Instructions to follow: In the records below, find the line that contains "WRITE(WR_80) without proper" and the line that contains "Current Instruction I-241". Set down exactly those lines and every line between them, and nothing more.
#####
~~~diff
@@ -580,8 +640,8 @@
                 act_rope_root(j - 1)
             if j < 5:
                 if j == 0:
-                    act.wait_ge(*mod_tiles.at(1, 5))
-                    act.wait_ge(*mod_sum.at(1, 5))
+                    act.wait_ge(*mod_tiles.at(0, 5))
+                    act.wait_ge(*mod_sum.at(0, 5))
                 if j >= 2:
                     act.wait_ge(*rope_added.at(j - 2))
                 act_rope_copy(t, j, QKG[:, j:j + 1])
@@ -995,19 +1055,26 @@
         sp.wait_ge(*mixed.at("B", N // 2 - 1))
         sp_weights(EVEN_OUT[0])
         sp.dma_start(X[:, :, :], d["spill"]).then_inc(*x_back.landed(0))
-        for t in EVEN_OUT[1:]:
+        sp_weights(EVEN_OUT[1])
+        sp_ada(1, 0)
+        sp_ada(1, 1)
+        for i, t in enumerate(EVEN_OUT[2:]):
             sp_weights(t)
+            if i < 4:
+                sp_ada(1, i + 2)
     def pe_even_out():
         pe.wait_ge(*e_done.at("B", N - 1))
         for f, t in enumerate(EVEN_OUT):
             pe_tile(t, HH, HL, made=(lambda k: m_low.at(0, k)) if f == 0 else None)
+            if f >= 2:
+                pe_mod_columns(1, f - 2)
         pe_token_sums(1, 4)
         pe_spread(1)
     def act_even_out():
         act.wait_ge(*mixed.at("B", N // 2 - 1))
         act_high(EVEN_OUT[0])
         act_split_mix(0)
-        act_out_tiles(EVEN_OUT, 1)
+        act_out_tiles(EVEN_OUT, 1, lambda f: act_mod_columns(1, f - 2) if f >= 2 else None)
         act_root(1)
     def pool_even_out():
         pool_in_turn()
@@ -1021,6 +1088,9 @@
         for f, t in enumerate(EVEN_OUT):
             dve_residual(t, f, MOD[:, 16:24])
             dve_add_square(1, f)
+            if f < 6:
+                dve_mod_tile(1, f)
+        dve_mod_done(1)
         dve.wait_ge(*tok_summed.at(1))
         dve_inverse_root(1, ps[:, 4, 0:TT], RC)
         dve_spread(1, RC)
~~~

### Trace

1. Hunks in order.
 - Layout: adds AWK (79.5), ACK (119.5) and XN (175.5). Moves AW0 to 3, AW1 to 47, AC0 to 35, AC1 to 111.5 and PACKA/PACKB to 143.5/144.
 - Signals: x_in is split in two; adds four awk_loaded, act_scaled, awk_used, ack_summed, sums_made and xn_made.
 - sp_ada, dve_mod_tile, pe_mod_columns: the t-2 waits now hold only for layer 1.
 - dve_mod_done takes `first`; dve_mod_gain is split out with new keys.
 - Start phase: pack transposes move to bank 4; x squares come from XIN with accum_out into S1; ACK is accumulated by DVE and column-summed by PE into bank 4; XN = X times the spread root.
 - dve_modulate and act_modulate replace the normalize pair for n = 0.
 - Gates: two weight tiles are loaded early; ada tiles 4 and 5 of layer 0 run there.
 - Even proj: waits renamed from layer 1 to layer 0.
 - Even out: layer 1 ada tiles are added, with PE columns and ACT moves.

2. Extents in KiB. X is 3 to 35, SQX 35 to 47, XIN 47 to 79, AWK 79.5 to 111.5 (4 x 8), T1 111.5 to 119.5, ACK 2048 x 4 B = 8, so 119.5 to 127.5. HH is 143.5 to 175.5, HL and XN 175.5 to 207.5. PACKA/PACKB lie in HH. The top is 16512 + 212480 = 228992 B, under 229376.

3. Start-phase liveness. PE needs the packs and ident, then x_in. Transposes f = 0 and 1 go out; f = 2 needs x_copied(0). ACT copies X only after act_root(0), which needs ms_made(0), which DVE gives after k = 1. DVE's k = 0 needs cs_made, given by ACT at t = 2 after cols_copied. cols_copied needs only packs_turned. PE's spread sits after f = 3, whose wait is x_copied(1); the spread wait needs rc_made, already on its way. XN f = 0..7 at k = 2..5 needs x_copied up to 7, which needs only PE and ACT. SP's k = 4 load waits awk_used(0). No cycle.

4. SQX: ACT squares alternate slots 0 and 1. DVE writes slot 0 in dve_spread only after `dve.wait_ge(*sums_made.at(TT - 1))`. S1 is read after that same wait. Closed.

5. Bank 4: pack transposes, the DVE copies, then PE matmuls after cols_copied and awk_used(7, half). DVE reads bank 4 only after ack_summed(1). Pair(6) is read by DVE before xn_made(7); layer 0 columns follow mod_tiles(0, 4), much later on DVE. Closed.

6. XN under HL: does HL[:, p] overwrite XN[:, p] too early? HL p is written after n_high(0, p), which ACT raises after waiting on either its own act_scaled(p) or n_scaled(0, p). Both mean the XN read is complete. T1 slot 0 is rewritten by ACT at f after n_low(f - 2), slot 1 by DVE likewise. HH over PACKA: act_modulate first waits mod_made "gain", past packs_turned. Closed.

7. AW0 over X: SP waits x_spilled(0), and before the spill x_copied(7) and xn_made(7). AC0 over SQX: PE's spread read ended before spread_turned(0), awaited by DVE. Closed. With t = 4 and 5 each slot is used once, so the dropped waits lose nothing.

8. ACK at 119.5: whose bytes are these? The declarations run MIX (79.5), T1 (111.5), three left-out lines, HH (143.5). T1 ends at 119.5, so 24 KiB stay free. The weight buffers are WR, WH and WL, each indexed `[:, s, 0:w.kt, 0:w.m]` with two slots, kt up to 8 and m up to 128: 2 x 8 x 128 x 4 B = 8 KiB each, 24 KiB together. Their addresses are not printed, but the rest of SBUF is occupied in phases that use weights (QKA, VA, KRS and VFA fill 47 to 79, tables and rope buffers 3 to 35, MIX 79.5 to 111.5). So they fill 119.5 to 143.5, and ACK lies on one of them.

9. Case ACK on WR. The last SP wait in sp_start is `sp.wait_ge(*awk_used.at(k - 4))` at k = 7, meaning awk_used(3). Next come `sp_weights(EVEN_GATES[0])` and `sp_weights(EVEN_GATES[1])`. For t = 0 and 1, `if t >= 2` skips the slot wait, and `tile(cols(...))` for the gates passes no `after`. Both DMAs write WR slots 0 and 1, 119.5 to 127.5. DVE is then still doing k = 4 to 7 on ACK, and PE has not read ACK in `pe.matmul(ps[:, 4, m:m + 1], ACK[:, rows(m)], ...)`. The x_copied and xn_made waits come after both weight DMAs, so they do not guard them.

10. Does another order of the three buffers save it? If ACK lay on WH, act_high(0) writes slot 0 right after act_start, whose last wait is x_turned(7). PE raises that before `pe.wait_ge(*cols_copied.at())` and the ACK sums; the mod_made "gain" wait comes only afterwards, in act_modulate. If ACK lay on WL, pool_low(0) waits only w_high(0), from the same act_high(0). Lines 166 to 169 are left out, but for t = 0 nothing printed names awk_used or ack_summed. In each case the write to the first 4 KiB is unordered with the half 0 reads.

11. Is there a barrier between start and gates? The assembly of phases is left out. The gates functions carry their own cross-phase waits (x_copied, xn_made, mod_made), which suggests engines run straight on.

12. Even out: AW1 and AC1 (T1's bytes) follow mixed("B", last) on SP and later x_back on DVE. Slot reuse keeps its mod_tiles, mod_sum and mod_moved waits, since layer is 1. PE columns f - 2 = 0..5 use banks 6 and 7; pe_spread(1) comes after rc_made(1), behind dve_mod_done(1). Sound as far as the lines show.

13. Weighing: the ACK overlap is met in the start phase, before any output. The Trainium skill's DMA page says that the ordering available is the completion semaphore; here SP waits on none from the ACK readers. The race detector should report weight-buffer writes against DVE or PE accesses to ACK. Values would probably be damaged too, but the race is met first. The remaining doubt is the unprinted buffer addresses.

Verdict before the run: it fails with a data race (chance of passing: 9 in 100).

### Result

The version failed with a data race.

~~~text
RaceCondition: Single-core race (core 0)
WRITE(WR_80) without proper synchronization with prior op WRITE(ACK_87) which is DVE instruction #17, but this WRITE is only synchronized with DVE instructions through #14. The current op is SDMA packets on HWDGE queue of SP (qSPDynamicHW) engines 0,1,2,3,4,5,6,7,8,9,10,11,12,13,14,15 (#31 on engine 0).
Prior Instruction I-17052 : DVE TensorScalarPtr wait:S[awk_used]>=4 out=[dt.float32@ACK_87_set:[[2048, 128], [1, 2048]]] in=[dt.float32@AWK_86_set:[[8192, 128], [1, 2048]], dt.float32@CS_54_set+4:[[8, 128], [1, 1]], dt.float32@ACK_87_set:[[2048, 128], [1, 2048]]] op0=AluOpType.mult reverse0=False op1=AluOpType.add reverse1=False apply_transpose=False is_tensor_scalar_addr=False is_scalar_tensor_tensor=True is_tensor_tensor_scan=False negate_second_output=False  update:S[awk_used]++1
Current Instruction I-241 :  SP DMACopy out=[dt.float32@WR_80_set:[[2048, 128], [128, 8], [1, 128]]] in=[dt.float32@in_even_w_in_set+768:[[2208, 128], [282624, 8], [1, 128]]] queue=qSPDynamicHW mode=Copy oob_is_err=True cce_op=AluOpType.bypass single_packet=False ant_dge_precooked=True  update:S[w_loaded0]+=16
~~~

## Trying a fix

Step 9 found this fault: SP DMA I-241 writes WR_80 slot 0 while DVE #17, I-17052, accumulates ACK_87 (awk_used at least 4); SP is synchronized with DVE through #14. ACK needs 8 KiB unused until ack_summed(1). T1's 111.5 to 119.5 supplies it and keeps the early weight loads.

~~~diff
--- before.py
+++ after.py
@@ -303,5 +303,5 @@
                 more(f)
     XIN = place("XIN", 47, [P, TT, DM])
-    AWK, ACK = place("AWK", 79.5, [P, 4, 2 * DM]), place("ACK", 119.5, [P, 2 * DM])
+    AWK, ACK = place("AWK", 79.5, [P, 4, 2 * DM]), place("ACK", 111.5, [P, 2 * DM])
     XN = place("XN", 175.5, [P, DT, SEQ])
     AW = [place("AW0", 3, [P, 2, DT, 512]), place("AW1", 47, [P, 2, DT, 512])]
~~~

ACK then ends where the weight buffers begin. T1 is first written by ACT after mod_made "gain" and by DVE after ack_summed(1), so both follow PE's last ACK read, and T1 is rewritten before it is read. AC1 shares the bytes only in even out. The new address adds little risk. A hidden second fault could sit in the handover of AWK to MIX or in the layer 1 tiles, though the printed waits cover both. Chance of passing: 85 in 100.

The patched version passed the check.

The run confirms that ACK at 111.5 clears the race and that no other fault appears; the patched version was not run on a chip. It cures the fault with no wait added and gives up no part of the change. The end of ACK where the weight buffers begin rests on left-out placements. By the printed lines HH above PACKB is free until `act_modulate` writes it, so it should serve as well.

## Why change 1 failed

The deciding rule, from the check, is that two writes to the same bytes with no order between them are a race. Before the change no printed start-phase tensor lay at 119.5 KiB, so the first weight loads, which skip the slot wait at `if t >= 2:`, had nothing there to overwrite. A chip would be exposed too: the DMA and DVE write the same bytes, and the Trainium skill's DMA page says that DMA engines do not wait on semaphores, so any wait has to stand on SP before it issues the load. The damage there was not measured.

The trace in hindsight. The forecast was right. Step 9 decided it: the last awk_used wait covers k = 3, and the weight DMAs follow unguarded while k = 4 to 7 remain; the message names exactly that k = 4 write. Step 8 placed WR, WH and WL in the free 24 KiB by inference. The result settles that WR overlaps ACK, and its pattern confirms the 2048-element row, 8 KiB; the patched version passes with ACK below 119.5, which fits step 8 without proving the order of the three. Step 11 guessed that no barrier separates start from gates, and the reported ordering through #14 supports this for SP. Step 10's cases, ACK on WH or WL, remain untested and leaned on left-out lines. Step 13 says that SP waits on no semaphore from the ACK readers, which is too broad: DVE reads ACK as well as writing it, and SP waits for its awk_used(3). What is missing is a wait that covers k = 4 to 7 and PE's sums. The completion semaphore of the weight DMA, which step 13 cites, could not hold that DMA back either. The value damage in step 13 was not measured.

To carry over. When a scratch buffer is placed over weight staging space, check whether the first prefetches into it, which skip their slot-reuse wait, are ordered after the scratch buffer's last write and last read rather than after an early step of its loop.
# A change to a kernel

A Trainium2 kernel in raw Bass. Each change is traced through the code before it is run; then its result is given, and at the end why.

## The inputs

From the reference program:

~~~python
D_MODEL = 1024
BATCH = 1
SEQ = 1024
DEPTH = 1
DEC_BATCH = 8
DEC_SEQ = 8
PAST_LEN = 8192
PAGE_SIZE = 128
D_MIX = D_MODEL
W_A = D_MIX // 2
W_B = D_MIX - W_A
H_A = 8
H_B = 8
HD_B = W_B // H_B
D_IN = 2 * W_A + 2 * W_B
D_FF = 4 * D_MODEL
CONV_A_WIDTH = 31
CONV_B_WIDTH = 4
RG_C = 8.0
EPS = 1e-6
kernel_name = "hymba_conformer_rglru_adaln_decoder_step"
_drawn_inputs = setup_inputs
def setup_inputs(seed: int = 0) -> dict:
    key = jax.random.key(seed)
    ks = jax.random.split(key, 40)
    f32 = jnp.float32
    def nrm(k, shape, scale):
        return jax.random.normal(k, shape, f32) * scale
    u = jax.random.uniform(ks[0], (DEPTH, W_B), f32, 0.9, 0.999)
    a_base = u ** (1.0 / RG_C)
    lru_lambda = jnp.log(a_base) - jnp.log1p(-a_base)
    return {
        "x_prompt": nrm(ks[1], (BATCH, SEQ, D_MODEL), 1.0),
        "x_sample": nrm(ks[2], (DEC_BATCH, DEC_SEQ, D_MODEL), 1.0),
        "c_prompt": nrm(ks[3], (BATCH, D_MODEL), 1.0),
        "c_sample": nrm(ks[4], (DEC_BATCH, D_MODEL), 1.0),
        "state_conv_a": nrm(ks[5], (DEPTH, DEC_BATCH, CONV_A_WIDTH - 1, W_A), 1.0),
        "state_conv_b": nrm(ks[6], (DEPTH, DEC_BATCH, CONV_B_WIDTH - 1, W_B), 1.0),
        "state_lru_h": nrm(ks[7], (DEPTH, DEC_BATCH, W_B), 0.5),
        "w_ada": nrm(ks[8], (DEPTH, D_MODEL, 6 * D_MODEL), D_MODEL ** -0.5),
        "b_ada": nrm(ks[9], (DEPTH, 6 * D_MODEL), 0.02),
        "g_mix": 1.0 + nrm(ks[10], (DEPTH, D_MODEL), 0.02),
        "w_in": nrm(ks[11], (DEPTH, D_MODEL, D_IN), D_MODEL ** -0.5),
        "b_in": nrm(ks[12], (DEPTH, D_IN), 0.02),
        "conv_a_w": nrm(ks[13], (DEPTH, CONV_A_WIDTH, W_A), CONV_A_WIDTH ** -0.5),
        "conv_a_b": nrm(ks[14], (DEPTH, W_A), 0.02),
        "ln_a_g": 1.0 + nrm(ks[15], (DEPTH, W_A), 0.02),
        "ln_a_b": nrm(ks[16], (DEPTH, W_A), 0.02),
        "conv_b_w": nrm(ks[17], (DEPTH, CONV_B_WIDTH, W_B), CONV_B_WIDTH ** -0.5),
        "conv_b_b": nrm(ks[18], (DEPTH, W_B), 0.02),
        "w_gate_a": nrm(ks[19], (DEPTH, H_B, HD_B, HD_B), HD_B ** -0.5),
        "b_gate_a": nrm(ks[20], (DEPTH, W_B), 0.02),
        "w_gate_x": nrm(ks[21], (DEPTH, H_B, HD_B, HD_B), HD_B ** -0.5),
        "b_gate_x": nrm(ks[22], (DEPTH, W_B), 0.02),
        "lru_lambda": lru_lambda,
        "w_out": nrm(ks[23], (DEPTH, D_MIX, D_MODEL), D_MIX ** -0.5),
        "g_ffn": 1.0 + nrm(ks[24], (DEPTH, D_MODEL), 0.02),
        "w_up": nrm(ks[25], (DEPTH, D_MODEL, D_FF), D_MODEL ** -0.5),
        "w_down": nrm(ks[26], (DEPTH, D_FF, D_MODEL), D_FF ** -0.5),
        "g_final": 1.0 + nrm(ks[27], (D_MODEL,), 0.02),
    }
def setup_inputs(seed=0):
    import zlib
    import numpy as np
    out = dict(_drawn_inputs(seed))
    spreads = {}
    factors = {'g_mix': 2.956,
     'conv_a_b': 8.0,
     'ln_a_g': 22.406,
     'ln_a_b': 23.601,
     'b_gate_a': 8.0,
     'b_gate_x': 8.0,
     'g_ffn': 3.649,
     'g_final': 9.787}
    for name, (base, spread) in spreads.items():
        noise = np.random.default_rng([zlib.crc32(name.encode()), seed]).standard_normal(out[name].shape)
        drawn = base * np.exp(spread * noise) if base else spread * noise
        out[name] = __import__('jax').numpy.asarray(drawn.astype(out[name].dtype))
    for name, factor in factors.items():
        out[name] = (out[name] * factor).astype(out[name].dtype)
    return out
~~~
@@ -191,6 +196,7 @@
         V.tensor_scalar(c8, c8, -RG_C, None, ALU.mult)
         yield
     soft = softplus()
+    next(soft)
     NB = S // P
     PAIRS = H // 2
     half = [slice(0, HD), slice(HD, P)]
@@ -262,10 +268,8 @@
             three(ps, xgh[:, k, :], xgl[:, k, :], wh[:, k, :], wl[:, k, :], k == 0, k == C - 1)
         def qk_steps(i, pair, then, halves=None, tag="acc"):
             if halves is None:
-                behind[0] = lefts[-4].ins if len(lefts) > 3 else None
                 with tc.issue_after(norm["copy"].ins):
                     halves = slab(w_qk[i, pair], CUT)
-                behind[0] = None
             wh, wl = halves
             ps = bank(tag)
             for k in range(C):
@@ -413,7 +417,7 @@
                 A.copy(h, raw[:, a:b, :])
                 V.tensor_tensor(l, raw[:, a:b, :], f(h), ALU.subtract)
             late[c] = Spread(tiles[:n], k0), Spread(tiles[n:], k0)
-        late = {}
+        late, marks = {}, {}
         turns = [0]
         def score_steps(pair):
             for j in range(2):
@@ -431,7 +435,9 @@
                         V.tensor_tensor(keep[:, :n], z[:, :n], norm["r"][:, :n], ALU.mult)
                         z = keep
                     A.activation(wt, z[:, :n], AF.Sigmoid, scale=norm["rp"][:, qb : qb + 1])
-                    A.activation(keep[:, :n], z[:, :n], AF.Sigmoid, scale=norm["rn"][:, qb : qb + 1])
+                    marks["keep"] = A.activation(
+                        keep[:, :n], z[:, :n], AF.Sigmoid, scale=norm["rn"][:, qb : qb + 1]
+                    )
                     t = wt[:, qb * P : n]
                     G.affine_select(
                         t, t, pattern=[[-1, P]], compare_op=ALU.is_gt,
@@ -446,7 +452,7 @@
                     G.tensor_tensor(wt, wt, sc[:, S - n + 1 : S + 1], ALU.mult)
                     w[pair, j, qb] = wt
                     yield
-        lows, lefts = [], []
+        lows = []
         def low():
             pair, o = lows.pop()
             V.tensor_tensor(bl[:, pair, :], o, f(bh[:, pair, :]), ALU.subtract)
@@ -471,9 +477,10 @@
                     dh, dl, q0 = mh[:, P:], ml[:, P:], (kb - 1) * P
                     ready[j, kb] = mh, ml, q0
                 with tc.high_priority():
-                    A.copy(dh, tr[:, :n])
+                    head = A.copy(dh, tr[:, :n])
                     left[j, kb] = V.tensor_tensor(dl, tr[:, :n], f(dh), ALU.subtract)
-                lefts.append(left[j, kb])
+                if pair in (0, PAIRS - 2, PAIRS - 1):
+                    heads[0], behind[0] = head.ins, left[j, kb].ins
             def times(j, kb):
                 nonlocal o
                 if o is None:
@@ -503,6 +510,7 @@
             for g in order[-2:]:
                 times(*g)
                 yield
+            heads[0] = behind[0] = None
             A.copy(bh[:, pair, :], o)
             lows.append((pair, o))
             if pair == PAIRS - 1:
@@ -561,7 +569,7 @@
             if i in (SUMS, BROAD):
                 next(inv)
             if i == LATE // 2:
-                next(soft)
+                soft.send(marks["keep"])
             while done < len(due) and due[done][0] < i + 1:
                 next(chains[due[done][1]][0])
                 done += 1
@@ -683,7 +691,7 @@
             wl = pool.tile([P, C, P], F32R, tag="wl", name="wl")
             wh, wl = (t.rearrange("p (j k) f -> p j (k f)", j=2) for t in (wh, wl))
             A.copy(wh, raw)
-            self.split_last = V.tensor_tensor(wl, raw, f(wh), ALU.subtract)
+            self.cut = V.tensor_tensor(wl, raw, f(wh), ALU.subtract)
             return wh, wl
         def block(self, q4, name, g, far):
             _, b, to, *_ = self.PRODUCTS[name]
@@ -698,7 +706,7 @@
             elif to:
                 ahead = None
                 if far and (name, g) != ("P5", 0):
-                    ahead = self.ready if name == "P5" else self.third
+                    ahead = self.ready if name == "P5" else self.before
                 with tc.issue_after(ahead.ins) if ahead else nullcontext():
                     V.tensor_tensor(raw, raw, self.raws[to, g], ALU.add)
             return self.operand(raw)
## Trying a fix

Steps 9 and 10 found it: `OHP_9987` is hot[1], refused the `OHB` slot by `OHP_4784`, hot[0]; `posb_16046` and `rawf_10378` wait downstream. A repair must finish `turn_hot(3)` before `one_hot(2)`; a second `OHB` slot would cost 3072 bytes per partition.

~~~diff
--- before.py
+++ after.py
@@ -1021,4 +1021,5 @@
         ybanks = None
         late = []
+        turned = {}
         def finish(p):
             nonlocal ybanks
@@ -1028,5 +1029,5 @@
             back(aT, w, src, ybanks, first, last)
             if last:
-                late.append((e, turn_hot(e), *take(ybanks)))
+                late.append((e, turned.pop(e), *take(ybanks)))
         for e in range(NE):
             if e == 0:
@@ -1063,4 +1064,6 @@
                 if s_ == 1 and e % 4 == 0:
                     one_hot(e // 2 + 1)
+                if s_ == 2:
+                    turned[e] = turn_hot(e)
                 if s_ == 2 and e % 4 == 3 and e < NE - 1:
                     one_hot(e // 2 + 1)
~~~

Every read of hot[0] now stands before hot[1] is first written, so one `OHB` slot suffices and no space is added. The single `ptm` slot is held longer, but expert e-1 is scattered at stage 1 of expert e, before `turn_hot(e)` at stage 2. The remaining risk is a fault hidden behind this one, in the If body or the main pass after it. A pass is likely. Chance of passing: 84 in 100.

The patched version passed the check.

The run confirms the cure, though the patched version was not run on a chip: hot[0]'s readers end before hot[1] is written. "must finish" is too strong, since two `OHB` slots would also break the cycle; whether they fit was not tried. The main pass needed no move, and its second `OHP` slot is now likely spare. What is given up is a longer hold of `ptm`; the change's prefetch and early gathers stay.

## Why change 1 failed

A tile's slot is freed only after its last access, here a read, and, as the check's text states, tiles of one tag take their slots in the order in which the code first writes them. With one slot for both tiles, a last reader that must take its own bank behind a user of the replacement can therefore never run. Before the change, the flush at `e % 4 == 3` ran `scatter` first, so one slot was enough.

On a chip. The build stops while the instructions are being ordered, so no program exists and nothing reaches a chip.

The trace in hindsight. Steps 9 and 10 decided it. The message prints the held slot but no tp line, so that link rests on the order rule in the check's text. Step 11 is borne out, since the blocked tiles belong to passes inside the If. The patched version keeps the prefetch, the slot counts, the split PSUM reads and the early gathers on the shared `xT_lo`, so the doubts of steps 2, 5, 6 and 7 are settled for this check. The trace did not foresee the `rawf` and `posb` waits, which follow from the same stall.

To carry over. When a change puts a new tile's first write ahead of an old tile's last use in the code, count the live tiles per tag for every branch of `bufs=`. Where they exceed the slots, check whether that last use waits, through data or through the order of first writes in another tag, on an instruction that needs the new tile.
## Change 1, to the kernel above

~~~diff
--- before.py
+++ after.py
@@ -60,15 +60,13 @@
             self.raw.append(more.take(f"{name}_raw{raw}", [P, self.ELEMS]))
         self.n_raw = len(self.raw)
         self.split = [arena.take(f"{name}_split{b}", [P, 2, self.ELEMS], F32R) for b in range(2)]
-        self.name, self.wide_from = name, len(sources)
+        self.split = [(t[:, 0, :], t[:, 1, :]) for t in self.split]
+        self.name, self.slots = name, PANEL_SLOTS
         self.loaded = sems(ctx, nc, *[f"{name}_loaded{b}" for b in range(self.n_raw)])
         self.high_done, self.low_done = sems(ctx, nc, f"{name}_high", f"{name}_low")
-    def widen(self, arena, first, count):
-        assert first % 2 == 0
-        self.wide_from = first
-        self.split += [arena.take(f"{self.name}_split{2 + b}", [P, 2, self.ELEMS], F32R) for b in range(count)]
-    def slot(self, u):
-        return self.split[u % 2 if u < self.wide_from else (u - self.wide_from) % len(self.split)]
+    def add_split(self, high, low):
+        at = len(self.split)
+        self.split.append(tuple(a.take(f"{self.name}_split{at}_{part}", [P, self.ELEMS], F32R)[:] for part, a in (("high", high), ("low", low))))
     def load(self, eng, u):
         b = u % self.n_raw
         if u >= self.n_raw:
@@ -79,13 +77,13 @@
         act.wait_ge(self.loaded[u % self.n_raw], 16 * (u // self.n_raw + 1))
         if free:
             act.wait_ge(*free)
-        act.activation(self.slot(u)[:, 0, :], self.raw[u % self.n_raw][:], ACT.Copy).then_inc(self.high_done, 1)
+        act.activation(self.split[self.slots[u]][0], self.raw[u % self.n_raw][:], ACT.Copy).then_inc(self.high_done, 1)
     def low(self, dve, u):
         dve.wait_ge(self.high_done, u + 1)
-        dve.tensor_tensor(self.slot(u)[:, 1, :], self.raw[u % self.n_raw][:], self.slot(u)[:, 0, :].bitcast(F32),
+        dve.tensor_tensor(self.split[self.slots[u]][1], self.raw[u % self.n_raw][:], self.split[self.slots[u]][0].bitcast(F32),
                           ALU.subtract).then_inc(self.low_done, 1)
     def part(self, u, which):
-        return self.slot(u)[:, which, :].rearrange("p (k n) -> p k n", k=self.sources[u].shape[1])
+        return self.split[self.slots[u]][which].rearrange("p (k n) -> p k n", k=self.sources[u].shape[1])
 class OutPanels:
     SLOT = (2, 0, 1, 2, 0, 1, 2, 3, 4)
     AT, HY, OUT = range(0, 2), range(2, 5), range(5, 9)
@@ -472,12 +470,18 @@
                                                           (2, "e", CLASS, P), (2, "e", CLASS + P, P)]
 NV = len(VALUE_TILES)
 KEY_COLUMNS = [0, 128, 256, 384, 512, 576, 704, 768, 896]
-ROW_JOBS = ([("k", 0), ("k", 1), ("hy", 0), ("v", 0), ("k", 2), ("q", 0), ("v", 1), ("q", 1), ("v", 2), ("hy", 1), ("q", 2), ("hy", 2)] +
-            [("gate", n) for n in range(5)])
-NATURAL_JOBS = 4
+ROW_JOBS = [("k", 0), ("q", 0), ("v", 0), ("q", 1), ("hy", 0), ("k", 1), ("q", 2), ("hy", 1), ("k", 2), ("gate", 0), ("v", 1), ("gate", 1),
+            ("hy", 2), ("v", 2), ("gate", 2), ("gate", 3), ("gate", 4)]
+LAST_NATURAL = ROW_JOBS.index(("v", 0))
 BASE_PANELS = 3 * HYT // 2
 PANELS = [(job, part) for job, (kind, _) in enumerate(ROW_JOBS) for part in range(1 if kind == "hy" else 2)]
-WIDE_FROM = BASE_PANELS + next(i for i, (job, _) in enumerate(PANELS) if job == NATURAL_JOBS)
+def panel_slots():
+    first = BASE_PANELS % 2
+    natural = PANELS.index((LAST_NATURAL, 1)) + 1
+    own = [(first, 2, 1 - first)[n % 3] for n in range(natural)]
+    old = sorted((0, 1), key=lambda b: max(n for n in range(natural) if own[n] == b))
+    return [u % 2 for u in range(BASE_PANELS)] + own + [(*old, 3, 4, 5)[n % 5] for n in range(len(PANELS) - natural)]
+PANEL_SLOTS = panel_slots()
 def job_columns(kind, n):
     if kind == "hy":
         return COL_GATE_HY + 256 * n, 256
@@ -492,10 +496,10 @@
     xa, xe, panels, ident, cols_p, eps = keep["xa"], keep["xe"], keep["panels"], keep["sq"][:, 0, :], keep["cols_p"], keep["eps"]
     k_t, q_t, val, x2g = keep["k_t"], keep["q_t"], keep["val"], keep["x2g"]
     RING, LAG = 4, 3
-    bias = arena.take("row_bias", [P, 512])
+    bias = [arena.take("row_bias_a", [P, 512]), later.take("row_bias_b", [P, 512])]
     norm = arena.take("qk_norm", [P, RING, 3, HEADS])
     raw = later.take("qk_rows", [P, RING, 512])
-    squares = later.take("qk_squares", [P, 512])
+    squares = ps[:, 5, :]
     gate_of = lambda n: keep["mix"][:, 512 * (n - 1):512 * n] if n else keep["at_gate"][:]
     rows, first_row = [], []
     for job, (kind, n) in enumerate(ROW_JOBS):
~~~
#####
Solution:
WRITE(WR_80) without proper synchronization with prior op WRITE(ACK_87) which is DVE instruction #17, but this WRITE is only synchronized with DVE instructions through #14. The current op is SDMA packets on HWDGE queue of SP (qSPDynamicHW) engines 0,1,2,3,4,5,6,7,8,9,10,11,12,13,14,15 (#31 on engine 0).
Prior Instruction I-17052 : DVE TensorScalarPtr wait:S[awk_used]>=4 out=[dt.float32@ACK_87_set:[[2048, 128], [1, 2048]]] in=[dt.float32@AWK_86_set:[[8192, 128], [1, 2048]], dt.float32@CS_54_set+4:[[8, 128], [1, 1]], dt.float32@ACK_87_set:[[2048, 128], [1, 2048]]] op0=AluOpType.mult reverse0=False op1=AluOpType.add reverse1=False apply_transpose=False is_tensor_scalar_addr=False is_scalar_tensor_tensor=True is_tensor_tensor_scan=False negate_second_output=False  update:S[awk_used]++1
Current Instruction I-241 :  SP DMACopy out=[dt.float32@WR_80_set:[[2048, 128], [128, 8], [1, 128]]] in=[dt.float32@in_even_w_in_set+768:[[2208, 128], [282624, 8], [1, 128]]] queue=qSPDynamicHW mode=Copy oob_is_err=True cce_op=AluOpType.bypass single_packet=False ant_dge_precooked=True  update:S[w_loaded0]+=16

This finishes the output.